═══ SOURCE DATA
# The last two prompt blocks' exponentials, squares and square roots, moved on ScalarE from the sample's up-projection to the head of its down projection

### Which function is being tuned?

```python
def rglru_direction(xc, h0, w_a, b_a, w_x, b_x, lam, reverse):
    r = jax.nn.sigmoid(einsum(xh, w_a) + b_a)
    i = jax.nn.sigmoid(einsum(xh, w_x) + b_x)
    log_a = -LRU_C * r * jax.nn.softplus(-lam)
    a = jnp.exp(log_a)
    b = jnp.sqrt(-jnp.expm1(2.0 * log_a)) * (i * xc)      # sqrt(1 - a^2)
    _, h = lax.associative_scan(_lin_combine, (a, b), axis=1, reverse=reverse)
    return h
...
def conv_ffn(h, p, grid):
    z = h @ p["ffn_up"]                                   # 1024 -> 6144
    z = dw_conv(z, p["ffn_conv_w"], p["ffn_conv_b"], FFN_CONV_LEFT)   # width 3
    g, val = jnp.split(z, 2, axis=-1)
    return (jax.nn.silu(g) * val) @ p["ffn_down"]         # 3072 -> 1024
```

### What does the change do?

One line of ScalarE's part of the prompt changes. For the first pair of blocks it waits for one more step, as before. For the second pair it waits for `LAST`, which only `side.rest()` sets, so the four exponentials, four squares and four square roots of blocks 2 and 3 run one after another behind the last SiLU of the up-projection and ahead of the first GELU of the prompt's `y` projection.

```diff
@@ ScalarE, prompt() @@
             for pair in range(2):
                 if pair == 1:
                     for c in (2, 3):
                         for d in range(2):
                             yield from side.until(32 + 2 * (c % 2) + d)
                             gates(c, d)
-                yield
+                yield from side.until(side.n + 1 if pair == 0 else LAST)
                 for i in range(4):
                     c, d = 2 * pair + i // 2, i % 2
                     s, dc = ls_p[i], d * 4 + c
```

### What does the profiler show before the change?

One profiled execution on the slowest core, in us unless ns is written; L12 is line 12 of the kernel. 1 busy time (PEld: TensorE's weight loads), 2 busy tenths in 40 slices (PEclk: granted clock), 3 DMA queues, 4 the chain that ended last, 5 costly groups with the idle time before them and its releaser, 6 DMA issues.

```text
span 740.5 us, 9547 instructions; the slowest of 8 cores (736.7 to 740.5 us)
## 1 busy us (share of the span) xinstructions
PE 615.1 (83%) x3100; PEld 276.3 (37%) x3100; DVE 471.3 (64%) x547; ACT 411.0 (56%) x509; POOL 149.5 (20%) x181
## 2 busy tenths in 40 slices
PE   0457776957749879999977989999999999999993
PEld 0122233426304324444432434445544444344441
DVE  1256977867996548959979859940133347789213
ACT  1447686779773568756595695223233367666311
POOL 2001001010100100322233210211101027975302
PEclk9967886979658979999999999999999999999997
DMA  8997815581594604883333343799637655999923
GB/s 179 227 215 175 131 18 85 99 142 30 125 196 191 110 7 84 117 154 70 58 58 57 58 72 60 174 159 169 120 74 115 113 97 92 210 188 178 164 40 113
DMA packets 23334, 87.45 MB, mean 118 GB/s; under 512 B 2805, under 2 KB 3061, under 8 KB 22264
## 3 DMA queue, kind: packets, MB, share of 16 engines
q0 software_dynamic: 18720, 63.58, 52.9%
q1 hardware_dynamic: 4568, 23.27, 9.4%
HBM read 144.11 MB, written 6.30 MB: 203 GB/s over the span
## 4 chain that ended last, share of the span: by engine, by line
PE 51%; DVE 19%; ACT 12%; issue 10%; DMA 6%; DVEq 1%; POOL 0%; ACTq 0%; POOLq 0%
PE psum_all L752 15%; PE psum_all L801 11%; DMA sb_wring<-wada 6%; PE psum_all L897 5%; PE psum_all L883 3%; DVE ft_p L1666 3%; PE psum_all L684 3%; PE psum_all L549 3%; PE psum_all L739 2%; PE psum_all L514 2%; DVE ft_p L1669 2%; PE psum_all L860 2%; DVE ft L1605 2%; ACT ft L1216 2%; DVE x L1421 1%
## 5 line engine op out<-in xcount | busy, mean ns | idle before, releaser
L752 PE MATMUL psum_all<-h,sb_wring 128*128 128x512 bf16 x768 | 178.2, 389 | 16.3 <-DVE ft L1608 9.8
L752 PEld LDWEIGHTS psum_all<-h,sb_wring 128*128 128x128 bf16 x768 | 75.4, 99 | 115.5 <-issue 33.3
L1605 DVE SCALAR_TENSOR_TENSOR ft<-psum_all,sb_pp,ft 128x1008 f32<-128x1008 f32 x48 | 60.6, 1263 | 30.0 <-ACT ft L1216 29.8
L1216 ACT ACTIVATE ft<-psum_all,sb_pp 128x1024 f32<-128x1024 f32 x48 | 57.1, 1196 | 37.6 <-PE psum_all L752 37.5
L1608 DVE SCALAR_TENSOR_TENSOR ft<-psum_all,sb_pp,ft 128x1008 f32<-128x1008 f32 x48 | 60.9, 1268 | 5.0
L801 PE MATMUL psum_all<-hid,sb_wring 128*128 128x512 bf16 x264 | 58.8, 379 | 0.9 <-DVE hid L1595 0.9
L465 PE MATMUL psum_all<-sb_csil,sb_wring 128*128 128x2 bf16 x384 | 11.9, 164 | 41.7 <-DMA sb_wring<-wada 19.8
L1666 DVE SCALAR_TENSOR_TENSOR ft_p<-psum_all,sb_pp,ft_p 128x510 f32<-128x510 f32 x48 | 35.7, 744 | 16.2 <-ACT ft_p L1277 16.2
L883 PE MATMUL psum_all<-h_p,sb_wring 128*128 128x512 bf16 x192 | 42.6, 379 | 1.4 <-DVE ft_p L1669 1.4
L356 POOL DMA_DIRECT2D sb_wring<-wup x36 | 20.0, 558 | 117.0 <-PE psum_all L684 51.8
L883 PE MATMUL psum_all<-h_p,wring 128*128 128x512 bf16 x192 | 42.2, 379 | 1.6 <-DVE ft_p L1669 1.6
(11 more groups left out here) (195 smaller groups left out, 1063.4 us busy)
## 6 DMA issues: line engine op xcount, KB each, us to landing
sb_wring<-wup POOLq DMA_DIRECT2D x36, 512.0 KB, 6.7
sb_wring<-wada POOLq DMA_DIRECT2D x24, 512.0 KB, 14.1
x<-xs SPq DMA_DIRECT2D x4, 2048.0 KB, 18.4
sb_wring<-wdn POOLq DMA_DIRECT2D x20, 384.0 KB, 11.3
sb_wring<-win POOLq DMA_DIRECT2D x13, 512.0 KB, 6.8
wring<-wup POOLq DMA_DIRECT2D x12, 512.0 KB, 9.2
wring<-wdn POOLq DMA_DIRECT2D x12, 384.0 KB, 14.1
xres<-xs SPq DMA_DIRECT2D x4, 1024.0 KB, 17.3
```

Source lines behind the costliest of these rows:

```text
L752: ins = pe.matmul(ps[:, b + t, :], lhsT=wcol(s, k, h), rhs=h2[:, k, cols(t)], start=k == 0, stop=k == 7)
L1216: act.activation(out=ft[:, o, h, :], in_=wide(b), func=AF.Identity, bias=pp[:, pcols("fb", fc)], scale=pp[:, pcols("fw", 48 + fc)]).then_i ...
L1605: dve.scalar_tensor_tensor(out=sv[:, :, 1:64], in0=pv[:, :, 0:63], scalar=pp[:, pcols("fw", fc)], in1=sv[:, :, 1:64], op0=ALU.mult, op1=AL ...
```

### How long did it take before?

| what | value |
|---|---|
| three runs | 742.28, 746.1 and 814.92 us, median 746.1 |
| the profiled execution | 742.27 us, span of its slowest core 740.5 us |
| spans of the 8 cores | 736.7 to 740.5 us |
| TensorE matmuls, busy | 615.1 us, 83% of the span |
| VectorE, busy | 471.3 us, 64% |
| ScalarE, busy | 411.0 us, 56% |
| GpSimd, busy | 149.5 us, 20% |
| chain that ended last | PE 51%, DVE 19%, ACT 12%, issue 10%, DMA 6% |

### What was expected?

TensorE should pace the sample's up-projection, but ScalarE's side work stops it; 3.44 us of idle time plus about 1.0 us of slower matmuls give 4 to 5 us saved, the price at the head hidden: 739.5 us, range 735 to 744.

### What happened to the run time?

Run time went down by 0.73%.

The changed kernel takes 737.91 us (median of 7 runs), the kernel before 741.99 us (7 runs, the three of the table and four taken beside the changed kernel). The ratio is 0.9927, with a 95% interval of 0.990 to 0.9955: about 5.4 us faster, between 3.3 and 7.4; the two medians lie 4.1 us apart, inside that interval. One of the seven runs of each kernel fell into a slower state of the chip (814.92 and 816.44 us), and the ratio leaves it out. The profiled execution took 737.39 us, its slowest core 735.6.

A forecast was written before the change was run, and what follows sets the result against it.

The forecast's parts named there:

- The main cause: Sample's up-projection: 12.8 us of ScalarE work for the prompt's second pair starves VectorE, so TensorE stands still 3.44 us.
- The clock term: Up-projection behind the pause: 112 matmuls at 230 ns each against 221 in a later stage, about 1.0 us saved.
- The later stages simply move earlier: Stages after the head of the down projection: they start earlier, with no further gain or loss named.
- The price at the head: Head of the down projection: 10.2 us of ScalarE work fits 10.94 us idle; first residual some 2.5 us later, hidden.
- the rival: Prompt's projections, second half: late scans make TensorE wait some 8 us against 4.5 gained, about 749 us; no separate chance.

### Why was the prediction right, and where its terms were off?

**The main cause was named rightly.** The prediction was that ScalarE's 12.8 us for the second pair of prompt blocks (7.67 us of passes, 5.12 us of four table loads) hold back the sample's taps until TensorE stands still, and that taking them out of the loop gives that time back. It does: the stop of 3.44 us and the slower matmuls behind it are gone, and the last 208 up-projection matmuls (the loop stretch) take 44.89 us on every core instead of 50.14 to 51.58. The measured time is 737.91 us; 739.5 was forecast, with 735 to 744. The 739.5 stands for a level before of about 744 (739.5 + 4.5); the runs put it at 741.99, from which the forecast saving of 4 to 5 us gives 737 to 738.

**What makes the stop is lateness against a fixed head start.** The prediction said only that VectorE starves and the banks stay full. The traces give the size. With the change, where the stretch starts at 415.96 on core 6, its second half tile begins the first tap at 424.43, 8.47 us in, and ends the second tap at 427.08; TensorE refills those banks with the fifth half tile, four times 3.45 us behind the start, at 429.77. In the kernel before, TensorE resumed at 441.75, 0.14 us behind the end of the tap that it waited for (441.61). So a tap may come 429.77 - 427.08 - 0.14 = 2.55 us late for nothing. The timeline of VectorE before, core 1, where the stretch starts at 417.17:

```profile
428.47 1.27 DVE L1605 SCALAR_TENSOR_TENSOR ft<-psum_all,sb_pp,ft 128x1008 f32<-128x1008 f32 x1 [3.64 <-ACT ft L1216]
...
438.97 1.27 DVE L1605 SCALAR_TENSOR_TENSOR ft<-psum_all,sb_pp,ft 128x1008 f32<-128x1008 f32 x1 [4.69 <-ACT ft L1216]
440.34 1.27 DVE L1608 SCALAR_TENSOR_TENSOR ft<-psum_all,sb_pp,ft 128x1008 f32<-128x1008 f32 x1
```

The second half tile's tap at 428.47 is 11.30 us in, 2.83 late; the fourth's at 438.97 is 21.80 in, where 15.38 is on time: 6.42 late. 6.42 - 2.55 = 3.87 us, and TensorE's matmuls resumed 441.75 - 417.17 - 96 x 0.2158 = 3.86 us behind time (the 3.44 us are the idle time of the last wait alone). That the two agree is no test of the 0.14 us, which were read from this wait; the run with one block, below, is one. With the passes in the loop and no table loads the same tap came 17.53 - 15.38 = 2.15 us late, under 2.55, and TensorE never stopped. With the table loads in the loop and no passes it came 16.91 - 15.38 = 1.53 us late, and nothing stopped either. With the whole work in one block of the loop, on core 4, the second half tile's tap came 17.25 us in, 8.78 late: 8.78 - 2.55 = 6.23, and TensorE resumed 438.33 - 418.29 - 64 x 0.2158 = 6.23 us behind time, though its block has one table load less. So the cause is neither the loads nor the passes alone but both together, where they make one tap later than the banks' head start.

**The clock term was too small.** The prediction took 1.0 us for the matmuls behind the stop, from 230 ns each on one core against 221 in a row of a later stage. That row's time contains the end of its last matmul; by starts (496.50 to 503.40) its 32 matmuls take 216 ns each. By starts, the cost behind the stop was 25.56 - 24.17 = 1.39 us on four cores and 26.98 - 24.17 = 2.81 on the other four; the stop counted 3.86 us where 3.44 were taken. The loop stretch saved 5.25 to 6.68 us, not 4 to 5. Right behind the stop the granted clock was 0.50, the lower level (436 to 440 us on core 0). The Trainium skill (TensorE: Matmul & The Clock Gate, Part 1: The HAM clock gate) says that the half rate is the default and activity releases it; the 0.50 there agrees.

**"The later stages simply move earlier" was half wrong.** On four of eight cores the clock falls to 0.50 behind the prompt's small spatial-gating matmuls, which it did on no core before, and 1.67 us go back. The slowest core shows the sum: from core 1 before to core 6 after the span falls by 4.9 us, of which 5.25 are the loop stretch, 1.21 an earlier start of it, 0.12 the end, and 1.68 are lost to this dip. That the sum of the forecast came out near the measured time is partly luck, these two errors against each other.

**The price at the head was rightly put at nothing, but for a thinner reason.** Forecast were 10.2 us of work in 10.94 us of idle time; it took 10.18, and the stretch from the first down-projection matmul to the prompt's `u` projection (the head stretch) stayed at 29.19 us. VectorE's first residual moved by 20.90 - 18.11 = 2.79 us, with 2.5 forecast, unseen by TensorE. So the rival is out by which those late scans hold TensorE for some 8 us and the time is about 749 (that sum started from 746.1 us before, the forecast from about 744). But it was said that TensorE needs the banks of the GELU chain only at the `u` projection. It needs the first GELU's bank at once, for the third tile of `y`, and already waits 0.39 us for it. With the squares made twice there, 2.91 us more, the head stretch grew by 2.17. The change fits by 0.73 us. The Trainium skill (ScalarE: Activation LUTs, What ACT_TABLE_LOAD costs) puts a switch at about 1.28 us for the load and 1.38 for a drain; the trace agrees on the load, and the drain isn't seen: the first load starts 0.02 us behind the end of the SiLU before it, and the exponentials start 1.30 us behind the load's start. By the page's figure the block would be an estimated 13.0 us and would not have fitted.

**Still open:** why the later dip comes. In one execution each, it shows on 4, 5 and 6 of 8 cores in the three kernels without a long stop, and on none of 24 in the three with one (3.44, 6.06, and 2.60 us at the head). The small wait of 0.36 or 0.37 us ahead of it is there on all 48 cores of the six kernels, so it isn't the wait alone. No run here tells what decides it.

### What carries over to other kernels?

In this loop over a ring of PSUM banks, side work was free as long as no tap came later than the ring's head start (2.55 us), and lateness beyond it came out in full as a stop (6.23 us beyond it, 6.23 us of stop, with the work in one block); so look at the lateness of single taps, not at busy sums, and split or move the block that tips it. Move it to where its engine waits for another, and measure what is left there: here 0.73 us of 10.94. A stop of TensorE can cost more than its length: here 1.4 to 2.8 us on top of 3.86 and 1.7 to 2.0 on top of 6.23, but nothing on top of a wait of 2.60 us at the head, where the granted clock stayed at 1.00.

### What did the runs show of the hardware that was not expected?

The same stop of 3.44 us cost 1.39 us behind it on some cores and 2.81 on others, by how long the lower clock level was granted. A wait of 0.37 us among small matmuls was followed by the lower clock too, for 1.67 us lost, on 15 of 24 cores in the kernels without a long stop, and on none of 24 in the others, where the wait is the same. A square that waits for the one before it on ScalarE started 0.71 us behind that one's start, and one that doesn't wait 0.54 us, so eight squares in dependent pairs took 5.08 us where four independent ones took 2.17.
══════
__PROBLEM TO SOLVE__. Wherever a line in the data above contains the word "xcount", copy that line.

__RESPONSE AREA__.
## 5 line engine op out<-in xcount | busy, mean ns | idle before, releaser
## 6 DMA issues: line engine op xcount, KB each, us to landing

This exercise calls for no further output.